- Your goal: Starting from the first line below, count every line holding the word "CONST", then state the total alone.

[[ Data for analysis, beginning ]]

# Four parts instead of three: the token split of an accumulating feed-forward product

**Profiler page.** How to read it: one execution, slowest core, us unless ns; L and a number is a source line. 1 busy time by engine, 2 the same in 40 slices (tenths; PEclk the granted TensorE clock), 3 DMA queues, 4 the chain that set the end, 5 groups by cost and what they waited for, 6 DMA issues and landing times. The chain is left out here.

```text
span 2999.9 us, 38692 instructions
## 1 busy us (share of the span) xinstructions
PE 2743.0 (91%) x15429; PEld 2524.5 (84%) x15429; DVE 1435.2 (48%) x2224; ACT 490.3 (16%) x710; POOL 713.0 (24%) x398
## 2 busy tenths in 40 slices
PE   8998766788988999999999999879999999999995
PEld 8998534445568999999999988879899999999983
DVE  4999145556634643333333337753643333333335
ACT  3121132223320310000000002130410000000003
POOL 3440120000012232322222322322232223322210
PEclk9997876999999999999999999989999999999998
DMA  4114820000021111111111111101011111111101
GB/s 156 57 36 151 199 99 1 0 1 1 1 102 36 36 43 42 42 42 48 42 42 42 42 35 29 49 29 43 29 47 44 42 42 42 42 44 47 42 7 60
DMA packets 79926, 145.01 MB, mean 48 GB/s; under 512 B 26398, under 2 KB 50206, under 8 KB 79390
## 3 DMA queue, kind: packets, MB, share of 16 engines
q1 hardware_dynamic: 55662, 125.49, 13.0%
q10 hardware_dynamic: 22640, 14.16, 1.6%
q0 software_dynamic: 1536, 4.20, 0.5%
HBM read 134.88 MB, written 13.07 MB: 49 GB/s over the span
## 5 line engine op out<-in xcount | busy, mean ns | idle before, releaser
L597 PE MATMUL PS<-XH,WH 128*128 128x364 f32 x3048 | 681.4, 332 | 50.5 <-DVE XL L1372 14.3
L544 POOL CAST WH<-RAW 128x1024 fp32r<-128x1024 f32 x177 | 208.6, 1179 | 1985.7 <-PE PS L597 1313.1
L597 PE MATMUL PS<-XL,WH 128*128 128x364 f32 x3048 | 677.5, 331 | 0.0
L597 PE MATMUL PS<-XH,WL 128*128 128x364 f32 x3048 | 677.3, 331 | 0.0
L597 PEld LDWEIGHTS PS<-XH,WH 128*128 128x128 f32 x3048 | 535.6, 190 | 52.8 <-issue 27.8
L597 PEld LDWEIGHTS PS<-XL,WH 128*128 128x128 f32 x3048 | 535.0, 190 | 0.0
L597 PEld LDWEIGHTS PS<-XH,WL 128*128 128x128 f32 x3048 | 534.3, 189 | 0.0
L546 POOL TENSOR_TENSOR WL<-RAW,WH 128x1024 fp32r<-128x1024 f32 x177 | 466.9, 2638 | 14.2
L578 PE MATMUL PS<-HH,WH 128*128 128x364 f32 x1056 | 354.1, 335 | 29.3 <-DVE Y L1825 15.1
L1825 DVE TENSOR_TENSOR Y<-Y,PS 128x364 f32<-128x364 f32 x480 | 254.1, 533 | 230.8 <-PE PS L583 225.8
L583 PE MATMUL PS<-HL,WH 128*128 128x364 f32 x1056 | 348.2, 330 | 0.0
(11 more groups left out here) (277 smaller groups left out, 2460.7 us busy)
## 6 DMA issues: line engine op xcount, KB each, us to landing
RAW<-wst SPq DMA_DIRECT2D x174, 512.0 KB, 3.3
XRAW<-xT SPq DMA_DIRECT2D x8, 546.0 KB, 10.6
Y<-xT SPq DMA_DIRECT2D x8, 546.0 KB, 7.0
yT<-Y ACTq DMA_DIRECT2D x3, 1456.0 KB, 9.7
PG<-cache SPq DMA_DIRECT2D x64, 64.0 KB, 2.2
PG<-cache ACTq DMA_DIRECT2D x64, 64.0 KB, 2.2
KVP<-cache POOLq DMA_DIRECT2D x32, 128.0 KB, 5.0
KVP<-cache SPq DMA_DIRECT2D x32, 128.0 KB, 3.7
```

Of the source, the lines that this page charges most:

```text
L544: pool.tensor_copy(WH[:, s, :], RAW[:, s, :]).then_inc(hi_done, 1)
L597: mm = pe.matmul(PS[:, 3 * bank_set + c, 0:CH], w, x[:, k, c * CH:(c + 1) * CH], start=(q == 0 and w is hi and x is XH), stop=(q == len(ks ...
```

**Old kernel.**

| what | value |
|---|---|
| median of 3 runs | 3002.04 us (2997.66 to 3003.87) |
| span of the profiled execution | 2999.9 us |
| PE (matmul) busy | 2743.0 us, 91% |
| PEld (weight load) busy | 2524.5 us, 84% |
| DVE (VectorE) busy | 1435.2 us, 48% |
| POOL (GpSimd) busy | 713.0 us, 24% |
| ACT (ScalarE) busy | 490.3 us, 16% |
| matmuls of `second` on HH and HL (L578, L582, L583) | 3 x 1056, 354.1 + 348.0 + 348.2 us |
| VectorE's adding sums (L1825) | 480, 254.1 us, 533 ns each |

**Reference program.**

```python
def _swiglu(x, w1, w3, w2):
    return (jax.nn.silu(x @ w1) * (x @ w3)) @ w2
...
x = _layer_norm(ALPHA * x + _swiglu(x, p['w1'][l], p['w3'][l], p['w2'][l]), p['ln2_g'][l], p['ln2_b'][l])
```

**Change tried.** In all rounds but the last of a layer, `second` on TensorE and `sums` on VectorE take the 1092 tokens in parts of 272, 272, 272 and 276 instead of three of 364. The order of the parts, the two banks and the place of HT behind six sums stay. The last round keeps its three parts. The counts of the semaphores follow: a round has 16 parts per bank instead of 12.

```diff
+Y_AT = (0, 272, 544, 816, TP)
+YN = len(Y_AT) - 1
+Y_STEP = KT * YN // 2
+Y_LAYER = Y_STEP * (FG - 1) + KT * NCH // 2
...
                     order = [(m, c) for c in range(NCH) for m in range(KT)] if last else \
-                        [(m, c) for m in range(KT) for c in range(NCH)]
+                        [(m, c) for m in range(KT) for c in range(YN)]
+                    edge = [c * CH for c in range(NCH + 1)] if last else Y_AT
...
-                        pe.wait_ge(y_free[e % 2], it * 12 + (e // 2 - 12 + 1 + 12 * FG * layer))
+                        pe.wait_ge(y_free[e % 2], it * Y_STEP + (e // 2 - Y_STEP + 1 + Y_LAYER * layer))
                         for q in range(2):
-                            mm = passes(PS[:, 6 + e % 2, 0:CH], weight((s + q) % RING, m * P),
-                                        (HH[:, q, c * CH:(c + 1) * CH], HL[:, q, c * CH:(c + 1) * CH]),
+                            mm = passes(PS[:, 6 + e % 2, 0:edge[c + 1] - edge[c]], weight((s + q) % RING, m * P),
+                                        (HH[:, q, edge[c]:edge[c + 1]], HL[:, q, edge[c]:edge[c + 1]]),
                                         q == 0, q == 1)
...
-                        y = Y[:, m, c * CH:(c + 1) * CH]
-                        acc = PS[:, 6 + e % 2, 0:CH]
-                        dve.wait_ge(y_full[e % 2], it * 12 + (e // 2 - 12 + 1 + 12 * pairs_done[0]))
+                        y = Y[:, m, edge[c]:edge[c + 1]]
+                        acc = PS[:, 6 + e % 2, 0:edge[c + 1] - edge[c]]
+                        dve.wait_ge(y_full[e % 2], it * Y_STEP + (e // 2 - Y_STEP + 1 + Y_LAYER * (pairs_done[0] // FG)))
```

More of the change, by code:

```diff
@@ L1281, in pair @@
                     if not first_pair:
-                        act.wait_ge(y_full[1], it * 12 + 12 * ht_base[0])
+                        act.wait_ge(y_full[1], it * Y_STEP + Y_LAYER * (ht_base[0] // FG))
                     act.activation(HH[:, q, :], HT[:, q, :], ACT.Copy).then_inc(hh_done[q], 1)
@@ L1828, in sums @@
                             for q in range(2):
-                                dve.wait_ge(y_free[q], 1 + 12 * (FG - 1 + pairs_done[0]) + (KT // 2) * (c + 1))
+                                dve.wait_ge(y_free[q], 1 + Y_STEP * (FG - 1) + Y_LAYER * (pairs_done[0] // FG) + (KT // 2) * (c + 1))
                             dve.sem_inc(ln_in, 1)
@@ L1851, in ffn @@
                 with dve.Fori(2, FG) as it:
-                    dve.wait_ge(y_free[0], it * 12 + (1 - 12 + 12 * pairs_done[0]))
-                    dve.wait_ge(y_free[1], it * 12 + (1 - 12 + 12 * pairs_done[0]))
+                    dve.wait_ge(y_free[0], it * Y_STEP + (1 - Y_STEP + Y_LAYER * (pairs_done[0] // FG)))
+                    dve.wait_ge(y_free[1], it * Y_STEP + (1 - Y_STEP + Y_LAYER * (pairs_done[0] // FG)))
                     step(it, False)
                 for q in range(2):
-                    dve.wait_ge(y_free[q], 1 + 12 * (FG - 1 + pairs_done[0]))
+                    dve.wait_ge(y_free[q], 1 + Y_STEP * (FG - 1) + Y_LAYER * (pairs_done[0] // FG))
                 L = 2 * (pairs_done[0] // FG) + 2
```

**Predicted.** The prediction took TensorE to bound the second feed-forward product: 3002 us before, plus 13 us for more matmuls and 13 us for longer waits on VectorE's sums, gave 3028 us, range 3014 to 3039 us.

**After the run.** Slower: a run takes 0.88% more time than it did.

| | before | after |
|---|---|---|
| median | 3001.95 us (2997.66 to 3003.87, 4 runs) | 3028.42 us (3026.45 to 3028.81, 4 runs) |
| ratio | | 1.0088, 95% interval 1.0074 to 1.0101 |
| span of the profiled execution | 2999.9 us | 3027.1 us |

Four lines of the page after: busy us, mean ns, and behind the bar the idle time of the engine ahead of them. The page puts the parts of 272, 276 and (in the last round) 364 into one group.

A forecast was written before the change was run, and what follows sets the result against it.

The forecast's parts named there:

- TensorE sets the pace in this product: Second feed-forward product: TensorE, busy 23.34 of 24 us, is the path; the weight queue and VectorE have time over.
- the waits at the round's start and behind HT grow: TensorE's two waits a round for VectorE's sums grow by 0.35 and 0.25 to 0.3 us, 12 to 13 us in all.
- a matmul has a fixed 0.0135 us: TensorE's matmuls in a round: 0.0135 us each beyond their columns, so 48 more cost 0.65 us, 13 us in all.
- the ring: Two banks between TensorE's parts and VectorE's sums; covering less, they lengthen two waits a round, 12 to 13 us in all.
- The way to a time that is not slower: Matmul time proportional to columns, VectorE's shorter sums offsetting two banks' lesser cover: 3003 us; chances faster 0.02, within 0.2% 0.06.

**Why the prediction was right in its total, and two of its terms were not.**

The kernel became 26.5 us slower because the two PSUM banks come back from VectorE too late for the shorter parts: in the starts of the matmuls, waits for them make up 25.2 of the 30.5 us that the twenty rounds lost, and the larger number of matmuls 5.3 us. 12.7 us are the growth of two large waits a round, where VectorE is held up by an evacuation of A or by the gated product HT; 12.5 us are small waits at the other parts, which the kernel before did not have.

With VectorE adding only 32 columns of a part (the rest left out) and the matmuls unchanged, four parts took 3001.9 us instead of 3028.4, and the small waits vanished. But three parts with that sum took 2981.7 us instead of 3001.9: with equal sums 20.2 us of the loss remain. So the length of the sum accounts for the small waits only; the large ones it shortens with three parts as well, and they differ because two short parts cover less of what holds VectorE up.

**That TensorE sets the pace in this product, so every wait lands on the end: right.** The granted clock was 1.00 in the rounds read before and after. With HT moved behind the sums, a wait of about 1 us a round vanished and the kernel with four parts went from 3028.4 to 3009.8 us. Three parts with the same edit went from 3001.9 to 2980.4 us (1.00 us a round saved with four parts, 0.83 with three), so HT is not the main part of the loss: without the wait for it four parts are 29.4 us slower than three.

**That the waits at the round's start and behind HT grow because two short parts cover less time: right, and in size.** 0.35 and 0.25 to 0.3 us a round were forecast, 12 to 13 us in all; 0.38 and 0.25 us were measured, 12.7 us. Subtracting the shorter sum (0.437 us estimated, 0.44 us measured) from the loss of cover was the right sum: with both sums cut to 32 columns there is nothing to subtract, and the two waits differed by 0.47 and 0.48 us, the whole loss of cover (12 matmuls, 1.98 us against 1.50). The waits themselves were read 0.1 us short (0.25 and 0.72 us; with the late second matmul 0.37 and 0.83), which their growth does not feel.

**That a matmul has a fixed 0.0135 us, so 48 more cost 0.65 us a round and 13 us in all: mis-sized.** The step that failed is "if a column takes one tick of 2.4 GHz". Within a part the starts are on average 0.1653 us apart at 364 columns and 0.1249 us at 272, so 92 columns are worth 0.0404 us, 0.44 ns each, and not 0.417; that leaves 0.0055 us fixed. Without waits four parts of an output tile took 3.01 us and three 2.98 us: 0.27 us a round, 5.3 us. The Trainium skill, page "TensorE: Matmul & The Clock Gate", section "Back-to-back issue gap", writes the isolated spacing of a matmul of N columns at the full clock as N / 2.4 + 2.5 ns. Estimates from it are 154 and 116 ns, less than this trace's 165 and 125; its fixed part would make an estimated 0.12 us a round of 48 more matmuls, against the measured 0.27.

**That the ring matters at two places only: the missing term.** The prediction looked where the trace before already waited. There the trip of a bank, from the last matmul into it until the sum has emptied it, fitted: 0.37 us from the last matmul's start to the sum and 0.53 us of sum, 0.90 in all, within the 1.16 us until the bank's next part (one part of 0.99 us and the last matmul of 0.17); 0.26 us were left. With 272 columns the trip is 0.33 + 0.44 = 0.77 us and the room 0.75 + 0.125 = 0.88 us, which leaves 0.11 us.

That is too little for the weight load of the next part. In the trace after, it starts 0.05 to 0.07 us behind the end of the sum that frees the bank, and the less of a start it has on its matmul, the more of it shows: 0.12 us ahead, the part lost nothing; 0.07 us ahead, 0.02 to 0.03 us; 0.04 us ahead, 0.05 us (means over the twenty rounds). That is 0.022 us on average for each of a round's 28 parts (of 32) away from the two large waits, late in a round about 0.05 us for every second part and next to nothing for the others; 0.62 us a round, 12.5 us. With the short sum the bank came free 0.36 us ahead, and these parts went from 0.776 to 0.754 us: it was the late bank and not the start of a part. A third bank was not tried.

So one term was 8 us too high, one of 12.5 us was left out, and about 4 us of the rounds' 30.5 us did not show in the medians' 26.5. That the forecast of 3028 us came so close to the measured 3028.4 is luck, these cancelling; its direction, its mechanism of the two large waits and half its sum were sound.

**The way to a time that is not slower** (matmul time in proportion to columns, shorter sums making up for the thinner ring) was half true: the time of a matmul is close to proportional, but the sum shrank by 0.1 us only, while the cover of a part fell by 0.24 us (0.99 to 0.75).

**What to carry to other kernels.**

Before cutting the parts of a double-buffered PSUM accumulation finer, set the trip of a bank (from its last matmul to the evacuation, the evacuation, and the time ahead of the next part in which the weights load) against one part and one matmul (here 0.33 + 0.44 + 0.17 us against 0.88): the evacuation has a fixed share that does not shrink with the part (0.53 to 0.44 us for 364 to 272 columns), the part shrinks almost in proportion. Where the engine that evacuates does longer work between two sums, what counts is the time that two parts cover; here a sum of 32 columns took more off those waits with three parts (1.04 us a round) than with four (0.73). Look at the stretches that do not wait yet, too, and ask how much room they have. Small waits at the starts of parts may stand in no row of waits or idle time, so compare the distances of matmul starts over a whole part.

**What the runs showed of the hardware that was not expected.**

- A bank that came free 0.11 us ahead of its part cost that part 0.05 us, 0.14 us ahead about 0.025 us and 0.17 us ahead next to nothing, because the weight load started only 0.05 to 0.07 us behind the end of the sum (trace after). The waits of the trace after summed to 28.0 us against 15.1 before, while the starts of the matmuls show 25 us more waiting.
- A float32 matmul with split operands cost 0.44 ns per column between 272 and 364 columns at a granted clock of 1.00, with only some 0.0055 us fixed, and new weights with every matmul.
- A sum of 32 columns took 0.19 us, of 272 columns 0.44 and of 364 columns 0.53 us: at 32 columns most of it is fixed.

[[ Data for analysis, end ]]
[[ Data for analysis, beginning ]]

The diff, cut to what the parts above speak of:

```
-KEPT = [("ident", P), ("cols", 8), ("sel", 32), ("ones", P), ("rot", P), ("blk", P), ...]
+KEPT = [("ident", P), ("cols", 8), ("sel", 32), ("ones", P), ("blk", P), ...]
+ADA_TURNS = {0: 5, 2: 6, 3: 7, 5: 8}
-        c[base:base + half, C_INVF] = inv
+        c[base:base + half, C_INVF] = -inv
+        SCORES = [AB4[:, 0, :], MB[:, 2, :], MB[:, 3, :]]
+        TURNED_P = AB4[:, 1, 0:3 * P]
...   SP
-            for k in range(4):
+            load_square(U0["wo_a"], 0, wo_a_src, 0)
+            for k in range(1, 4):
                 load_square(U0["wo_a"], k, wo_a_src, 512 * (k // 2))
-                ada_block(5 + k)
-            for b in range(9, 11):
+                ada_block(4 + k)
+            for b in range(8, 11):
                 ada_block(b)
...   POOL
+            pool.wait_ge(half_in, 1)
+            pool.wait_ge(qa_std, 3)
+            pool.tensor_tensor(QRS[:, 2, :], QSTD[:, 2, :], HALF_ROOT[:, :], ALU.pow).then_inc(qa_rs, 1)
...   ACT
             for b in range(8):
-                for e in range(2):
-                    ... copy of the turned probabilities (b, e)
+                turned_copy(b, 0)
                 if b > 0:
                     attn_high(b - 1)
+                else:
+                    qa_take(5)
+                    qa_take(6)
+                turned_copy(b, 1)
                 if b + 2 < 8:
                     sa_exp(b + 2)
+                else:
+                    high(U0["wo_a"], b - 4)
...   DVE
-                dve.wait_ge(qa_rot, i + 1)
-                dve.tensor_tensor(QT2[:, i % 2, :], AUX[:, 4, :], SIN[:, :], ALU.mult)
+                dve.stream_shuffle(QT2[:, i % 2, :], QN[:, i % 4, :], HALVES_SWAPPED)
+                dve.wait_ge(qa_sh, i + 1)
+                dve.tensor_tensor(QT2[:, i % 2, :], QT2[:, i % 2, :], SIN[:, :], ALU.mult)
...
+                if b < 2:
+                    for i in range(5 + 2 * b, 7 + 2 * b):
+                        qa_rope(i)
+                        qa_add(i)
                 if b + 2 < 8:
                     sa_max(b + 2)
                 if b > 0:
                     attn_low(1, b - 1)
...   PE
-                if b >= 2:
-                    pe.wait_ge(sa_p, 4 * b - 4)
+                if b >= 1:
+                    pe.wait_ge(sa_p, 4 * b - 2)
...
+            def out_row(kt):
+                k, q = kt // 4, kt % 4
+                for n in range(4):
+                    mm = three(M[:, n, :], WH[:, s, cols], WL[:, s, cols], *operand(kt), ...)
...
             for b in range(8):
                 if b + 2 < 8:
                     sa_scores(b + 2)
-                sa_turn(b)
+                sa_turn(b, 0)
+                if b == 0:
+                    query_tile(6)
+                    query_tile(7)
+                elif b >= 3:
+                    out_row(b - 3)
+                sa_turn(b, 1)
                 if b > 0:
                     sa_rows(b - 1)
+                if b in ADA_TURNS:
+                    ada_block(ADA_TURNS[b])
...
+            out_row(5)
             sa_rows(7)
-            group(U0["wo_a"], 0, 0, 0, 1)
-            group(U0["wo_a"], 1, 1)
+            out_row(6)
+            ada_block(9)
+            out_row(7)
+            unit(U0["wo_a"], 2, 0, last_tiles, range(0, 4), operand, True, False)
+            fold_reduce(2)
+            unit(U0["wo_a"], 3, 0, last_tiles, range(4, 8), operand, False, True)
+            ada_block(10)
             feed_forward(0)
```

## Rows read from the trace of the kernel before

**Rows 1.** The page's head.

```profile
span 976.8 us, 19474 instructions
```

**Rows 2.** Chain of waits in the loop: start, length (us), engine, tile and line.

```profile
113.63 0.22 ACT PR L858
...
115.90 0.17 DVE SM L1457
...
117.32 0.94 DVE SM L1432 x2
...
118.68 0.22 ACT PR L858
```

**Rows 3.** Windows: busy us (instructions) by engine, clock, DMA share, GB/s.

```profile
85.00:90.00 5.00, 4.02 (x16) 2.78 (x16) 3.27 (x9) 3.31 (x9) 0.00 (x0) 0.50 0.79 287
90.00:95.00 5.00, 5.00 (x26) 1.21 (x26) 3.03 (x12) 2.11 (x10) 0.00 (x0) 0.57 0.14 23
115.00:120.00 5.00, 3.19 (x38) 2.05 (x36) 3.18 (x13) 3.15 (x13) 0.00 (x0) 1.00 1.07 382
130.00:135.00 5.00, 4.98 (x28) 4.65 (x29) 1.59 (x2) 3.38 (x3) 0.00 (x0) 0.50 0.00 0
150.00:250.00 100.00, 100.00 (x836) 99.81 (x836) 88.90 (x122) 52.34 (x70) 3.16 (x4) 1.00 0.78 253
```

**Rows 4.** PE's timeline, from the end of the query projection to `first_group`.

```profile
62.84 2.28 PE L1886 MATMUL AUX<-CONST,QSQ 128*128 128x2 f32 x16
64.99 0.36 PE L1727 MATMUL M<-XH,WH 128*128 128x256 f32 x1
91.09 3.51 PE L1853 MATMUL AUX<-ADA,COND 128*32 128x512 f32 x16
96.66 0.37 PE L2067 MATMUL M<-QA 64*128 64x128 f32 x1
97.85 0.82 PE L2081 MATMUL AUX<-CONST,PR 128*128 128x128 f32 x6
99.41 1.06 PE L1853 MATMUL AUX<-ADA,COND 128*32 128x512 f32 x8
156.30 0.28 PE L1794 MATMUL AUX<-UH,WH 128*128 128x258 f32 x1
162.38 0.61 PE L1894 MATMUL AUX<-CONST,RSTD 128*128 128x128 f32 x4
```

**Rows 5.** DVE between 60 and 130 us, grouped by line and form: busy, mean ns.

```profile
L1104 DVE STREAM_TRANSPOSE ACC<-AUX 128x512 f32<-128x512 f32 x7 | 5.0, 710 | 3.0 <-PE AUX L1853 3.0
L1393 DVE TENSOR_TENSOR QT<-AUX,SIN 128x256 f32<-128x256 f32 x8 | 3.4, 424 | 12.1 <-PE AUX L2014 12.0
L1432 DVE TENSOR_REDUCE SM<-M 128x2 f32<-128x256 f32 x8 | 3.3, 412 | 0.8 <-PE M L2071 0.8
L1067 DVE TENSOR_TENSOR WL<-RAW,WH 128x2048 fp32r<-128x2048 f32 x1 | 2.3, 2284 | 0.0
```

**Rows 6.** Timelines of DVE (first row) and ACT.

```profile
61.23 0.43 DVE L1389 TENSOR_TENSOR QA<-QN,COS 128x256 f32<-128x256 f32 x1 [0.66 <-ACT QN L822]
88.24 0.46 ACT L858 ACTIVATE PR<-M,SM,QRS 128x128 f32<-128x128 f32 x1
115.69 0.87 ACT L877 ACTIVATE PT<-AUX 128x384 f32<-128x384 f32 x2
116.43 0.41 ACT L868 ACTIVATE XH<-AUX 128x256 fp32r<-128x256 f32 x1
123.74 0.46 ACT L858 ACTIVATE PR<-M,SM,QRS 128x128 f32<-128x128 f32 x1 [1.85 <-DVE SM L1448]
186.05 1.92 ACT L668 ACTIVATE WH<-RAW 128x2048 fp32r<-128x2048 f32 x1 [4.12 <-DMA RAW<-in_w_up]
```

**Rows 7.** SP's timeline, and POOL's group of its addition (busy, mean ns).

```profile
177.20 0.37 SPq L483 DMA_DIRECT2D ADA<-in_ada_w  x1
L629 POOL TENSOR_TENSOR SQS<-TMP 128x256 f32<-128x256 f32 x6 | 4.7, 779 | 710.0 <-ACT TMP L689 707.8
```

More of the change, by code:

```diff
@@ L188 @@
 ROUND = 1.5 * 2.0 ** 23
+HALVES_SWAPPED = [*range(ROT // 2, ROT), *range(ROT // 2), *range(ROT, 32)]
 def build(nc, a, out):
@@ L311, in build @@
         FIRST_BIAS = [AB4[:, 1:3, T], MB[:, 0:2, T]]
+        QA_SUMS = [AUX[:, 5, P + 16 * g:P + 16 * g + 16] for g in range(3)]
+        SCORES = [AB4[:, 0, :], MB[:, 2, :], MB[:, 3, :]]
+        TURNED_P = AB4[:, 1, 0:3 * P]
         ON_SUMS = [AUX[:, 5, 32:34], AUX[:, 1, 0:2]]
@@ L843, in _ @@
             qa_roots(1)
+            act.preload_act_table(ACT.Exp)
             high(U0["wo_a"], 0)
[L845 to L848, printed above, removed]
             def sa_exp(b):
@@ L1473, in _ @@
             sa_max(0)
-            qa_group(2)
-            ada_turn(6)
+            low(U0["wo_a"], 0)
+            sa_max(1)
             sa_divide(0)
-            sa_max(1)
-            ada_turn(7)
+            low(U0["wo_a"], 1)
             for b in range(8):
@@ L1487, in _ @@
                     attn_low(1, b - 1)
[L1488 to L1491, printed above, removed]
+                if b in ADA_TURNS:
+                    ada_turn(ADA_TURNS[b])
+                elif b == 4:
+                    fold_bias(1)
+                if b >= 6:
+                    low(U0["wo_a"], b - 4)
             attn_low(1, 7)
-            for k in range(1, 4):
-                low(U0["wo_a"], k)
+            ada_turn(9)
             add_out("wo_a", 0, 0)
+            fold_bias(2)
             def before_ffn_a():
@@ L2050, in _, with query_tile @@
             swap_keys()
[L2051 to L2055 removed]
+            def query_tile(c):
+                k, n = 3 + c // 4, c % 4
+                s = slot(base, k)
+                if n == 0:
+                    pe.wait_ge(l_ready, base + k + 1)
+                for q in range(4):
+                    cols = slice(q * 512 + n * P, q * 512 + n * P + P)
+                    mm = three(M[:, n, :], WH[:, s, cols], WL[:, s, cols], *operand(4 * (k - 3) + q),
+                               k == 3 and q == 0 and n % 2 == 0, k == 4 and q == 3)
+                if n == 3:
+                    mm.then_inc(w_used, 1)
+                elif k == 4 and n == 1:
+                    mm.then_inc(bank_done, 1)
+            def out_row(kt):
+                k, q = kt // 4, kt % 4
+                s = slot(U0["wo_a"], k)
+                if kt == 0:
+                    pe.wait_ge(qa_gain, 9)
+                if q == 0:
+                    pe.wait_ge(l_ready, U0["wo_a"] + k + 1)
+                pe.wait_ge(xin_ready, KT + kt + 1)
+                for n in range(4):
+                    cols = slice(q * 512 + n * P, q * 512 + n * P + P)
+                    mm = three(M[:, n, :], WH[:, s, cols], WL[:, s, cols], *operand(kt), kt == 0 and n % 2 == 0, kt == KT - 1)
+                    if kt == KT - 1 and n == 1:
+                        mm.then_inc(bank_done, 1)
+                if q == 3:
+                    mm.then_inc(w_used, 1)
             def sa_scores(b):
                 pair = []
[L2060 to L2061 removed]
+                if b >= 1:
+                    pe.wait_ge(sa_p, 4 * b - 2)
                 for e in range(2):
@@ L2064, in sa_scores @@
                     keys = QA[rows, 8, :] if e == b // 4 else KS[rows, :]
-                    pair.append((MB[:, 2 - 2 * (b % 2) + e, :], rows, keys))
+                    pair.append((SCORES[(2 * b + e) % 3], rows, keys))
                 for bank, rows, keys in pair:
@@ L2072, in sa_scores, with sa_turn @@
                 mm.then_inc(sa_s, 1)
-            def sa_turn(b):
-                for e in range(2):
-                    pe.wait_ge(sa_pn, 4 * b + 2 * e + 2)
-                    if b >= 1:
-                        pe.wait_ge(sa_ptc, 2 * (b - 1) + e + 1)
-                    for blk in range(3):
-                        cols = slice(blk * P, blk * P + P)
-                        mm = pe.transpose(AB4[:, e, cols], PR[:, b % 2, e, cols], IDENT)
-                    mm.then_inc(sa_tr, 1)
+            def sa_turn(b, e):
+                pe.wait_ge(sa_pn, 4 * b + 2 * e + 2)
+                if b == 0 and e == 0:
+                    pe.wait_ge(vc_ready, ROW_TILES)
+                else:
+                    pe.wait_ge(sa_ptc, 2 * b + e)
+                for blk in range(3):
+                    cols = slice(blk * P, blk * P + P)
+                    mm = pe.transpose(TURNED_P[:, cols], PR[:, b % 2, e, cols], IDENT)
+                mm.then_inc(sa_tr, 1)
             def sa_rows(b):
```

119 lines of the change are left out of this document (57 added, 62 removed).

[[ Data for analysis, end ]]

- Solution to this task: 3